» Data provided

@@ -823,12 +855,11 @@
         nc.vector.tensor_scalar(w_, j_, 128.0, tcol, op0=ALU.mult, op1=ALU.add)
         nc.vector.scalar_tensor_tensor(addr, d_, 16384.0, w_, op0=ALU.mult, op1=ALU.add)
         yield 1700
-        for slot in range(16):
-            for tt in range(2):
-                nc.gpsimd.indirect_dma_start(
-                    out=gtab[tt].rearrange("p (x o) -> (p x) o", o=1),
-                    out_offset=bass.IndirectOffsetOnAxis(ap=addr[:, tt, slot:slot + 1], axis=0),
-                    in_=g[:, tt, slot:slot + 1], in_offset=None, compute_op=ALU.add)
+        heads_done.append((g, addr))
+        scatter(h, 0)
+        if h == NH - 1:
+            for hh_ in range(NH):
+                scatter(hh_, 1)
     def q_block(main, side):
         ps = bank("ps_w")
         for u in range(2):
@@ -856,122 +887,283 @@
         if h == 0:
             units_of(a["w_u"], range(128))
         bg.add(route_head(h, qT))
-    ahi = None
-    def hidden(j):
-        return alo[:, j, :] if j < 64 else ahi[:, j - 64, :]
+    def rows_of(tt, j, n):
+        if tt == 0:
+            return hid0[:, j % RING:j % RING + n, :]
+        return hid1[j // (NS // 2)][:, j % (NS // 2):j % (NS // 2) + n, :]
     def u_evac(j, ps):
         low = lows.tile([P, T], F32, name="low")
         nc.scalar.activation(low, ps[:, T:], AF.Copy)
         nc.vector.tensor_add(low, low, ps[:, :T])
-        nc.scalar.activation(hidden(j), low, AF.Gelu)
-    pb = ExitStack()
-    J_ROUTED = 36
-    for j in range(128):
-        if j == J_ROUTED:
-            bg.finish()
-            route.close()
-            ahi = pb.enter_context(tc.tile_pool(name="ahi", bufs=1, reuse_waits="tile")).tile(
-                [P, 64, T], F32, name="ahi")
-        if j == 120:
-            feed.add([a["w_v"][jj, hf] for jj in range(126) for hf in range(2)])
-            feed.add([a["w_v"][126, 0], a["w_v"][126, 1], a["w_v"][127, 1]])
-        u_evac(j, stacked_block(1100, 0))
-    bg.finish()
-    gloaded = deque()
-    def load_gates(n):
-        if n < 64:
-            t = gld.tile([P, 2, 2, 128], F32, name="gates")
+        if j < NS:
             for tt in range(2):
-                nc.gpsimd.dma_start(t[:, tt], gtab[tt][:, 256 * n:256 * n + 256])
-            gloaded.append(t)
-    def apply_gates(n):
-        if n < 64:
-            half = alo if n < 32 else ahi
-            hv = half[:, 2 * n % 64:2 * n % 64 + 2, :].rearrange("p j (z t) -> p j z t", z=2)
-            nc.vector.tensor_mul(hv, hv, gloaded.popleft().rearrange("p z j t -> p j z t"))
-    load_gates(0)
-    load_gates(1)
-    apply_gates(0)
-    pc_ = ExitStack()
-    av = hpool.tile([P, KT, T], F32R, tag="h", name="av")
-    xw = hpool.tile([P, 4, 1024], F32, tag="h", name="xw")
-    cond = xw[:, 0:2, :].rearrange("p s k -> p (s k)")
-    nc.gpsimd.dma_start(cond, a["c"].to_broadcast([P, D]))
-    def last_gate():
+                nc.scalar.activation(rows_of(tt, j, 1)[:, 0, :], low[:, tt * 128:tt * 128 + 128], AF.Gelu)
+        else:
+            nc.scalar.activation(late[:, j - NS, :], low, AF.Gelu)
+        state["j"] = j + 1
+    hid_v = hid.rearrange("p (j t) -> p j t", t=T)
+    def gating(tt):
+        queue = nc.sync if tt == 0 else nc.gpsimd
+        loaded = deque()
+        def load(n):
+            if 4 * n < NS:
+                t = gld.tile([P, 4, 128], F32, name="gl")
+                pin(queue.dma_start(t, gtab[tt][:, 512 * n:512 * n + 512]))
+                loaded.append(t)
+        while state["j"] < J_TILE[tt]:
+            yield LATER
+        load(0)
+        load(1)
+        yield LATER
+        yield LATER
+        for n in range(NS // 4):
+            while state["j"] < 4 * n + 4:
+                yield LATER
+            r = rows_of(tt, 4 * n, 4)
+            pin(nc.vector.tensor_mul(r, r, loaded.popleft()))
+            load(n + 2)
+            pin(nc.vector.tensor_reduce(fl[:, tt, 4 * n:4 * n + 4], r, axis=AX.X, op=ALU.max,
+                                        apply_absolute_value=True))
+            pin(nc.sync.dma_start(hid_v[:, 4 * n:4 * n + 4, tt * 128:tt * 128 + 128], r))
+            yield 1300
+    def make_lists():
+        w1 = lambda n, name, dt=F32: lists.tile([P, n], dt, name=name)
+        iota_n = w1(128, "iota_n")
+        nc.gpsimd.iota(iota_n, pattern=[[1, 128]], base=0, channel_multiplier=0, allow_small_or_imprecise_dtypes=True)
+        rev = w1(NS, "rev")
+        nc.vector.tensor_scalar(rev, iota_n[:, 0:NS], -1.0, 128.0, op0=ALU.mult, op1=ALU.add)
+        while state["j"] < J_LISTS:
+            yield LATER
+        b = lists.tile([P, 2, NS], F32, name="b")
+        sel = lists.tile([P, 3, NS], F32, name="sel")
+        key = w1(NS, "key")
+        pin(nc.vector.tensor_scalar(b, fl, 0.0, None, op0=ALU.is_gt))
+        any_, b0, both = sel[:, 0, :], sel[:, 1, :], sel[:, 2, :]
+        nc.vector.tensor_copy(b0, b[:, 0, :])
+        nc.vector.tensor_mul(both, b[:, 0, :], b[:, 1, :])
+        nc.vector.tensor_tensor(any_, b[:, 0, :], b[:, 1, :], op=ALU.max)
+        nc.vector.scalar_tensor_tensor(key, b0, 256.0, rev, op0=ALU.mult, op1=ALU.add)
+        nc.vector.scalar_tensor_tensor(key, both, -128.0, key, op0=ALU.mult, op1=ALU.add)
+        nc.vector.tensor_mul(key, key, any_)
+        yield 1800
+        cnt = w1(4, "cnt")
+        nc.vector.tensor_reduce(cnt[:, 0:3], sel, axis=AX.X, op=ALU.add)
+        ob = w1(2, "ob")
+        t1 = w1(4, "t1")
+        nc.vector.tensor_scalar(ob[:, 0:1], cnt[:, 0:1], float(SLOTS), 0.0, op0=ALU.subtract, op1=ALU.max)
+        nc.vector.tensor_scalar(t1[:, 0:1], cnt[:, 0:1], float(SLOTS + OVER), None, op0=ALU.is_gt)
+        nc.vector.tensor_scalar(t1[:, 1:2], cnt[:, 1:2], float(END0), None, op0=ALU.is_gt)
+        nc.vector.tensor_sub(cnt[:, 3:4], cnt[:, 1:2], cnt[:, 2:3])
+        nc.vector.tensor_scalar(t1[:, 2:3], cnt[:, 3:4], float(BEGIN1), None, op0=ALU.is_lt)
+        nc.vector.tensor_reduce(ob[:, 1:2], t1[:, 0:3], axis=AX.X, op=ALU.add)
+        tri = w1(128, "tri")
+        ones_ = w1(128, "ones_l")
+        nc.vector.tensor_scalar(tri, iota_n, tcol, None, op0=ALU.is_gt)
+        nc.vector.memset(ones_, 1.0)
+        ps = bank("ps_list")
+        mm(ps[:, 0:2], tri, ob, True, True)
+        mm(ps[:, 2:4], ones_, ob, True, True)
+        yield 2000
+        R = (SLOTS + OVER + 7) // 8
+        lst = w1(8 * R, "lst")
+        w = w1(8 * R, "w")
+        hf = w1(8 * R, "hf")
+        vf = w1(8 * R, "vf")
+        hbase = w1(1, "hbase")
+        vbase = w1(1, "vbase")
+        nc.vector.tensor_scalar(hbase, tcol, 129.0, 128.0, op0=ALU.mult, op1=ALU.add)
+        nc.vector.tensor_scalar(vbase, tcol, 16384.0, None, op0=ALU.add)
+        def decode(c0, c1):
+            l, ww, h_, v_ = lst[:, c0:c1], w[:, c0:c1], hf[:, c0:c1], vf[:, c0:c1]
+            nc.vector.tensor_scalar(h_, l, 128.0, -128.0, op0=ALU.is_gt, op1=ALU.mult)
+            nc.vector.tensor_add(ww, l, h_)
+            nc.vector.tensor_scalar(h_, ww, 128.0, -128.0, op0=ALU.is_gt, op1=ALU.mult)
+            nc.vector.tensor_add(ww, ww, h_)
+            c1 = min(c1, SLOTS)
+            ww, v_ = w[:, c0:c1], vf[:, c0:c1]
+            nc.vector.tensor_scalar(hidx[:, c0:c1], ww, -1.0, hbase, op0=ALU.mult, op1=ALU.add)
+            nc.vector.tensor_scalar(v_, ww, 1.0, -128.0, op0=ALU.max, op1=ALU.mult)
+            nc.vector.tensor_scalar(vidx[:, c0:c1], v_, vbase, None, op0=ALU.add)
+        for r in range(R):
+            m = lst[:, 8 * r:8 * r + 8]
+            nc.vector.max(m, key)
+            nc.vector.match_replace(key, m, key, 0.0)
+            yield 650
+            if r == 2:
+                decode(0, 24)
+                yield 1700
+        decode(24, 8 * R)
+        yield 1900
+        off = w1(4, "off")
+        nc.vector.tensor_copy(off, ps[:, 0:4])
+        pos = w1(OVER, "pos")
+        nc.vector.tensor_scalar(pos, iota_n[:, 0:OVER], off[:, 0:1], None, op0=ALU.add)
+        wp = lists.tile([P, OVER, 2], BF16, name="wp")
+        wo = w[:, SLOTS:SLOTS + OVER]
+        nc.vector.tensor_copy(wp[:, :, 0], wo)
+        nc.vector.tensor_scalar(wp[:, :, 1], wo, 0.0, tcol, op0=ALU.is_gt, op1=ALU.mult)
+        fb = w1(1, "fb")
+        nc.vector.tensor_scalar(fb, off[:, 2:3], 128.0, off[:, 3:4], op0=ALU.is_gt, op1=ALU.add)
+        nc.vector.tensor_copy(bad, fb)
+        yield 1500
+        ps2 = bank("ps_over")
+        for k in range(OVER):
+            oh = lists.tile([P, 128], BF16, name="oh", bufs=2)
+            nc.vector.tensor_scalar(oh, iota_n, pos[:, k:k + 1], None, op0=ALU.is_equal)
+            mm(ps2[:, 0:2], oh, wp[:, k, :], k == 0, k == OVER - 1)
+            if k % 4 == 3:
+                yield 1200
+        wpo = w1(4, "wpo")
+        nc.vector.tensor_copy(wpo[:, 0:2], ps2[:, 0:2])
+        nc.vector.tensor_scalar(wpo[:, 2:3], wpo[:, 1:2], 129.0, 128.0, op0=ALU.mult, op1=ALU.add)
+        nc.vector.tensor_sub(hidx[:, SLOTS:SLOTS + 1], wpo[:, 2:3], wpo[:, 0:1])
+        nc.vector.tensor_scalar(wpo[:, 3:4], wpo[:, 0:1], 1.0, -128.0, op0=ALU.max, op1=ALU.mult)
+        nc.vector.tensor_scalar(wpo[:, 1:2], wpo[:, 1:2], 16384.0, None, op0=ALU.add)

» Task statement
For the records above, state how many lines contain the word "both". Give only the number.

» Result of this task
3